━━ MATERIAL PROVIDED
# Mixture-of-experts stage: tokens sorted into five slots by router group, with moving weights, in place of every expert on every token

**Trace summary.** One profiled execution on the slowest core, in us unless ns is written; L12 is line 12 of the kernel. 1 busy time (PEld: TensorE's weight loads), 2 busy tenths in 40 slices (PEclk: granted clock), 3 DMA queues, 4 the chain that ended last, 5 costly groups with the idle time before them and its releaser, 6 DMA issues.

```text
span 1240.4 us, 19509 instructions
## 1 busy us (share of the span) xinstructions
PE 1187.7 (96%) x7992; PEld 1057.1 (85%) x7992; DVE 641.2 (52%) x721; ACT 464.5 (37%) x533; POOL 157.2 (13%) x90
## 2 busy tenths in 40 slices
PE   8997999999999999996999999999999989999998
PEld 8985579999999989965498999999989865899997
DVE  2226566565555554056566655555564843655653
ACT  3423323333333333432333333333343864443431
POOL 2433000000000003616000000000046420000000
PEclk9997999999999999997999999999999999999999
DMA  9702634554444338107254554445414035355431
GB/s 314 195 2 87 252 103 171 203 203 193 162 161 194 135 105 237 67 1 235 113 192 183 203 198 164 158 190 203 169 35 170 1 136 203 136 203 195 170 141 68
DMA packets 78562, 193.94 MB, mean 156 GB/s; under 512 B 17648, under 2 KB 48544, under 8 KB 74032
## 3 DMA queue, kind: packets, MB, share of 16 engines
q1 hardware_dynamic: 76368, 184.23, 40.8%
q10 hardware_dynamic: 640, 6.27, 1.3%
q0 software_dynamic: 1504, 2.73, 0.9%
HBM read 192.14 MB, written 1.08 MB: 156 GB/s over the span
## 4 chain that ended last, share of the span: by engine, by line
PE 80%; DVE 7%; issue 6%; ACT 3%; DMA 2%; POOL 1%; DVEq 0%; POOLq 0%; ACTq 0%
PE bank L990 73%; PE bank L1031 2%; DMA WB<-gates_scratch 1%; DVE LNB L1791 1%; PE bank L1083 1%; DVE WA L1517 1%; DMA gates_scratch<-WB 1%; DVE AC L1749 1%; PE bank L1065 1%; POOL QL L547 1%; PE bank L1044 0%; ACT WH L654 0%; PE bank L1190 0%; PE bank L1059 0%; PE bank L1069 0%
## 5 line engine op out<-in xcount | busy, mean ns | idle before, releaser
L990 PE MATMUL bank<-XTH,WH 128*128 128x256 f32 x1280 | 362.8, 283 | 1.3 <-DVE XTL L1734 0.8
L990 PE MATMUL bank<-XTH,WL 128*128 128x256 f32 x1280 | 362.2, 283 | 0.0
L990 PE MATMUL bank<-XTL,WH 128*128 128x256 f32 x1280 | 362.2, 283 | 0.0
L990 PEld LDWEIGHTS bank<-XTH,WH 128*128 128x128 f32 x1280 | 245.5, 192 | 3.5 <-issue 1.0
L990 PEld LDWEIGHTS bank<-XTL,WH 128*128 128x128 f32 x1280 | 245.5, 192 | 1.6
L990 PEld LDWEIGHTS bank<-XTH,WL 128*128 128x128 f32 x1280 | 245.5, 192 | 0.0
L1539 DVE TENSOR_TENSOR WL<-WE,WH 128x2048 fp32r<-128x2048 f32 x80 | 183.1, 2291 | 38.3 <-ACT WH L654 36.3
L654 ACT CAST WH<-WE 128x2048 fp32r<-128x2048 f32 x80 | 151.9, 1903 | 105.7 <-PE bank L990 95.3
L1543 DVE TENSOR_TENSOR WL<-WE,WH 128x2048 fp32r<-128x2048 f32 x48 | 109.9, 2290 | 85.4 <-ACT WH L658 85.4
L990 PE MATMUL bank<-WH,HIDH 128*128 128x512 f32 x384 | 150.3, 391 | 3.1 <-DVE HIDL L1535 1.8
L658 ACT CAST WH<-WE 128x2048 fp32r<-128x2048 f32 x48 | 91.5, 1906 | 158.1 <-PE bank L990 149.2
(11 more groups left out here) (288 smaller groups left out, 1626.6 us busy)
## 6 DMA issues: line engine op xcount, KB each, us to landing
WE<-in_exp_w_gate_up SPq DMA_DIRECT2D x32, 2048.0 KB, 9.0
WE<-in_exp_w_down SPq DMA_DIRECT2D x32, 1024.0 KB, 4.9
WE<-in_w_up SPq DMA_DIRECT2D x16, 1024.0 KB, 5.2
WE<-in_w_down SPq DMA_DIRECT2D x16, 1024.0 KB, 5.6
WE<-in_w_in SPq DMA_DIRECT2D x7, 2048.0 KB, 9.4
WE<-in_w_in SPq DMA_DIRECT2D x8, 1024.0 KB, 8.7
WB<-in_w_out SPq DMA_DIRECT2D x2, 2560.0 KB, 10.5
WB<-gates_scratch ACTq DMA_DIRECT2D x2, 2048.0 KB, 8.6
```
━━━━
→ **EXERCISE GOAL**
Copy every line in the listing above where the string "slices" turns up.

→ **EXERCISE SOLUTION**
**Trace summary.** One profiled execution on the slowest core, in us unless ns is written; L12 is line 12 of the kernel. 1 busy time (PEld: TensorE's weight loads), 2 busy tenths in 40 slices (PEclk: granted clock), 3 DMA queues, 4 the chain that ended last, 5 costly groups with the idle time before them and its releaser, 6 DMA issues.
## 2 busy tenths in 40 slices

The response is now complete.